Dataset items:

################

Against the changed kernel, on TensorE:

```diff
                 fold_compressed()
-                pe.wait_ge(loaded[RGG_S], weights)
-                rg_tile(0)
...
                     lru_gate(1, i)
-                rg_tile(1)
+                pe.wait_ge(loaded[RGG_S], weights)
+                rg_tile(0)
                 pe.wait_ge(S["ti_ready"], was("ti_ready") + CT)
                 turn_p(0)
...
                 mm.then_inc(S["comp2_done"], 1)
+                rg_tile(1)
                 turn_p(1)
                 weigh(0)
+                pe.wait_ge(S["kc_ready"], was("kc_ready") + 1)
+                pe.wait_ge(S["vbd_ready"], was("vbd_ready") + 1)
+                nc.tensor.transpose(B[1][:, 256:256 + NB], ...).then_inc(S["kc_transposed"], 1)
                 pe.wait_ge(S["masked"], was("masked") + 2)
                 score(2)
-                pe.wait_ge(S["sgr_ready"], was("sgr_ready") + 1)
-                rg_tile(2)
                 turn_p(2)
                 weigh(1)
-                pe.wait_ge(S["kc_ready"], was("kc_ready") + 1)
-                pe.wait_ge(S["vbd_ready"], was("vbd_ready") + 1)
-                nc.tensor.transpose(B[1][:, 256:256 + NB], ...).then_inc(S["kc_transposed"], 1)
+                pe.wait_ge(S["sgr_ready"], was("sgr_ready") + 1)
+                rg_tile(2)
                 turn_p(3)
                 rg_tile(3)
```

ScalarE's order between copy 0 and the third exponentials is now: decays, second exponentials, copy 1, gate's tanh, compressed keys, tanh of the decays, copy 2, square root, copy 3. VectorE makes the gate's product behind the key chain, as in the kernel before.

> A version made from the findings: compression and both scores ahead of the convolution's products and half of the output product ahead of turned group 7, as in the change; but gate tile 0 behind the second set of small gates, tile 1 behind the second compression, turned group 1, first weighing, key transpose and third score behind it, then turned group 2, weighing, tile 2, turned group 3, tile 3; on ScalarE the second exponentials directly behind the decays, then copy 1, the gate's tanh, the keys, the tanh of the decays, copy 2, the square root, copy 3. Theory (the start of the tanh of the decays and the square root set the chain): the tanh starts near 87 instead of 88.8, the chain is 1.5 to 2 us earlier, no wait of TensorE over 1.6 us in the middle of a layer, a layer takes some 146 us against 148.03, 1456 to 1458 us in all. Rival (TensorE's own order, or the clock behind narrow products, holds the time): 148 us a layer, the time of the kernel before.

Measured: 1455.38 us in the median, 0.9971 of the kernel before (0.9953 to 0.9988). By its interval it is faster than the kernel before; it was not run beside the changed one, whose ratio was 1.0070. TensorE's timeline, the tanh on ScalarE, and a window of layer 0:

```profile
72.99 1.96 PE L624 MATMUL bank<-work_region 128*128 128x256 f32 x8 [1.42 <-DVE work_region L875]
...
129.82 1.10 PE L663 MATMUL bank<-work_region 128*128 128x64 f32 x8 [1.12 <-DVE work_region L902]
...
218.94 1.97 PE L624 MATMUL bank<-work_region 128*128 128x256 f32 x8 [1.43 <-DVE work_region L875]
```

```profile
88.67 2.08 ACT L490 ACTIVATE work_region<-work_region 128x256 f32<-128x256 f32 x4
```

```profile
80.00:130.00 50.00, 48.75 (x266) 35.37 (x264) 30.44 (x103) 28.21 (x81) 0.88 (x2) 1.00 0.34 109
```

################

*What you have to do*: Reproduce every entry shown above, precisely as it stands.

*Answer box*:
Against the changed kernel, on TensorE:

```diff
                 fold_compressed()
-                pe.wait_ge(loaded[RGG_S], weights)
-                rg_tile(0)
...
                     lru_gate(1, i)
-                rg_tile(1)
+                pe.wait_ge(loaded[RGG_S], weights)
+                rg_tile(0)
                 pe.wait_ge(S["ti_ready"], was("ti_ready") + CT)
                 turn_p(0)
...
                 mm.then_inc(S["comp2_done"], 1)
+                rg_tile(1)
                 turn_p(1)
                 weigh(0)
+                pe.wait_ge(S["kc_ready"], was("kc_ready") + 1)
+                pe.wait_ge(S["vbd_ready"], was("vbd_ready") + 1)
+                nc.tensor.transpose(B[1][:, 256:256 + NB], ...).then_inc(S["kc_transposed"], 1)
                 pe.wait_ge(S["masked"], was("masked") + 2)
                 score(2)
-                pe.wait_ge(S["sgr_ready"], was("sgr_ready") + 1)
-                rg_tile(2)
                 turn_p(2)
                 weigh(1)
-                pe.wait_ge(S["kc_ready"], was("kc_ready") + 1)
-                pe.wait_ge(S["vbd_ready"], was("vbd_ready") + 1)
-                nc.tensor.transpose(B[1][:, 256:256 + NB], ...).then_inc(S["kc_transposed"], 1)
+                pe.wait_ge(S["sgr_ready"], was("sgr_ready") + 1)
+                rg_tile(2)
                 turn_p(3)
                 rg_tile(3)
```

ScalarE's order between copy 0 and the third exponentials is now: decays, second exponentials, copy 1, gate's tanh, compressed keys, tanh of the decays, copy 2, square root, copy 3. VectorE makes the gate's product behind the key chain, as in the kernel before.

> A version made from the findings: compression and both scores ahead of the convolution's products and half of the output product ahead of turned group 7, as in the change; but gate tile 0 behind the second set of small gates, tile 1 behind the second compression, turned group 1, first weighing, key transpose and third score behind it, then turned group 2, weighing, tile 2, turned group 3, tile 3; on ScalarE the second exponentials directly behind the decays, then copy 1, the gate's tanh, the keys, the tanh of the decays, copy 2, the square root, copy 3. Theory (the start of the tanh of the decays and the square root set the chain): the tanh starts near 87 instead of 88.8, the chain is 1.5 to 2 us earlier, no wait of TensorE over 1.6 us in the middle of a layer, a layer takes some 146 us against 148.03, 1456 to 1458 us in all. Rival (TensorE's own order, or the clock behind narrow products, holds the time): 148 us a layer, the time of the kernel before.

Measured: 1455.38 us in the median, 0.9971 of the kernel before (0.9953 to 0.9988). By its interval it is faster than the kernel before; it was not run beside the changed one, whose ratio was 1.0070. TensorE's timeline, the tanh on ScalarE, and a window of layer 0:

```profile
72.99 1.96 PE L624 MATMUL bank<-work_region 128*128 128x256 f32 x8 [1.42 <-DVE work_region L875]
...
129.82 1.10 PE L663 MATMUL bank<-work_region 128*128 128x64 f32 x8 [1.12 <-DVE work_region L902]
...
218.94 1.97 PE L624 MATMUL bank<-work_region 128*128 128x256 f32 x8 [1.43 <-DVE work_region L875]
```

```profile
88.67 2.08 ACT L490 ACTIVATE work_region<-work_region 128x256 f32<-128x256 f32 x4
```

```profile
80.00:130.00 50.00, 48.75 (x266) 35.37 (x264) 30.44 (x103) 28.21 (x81) 0.88 (x2) 1.00 0.34 109
```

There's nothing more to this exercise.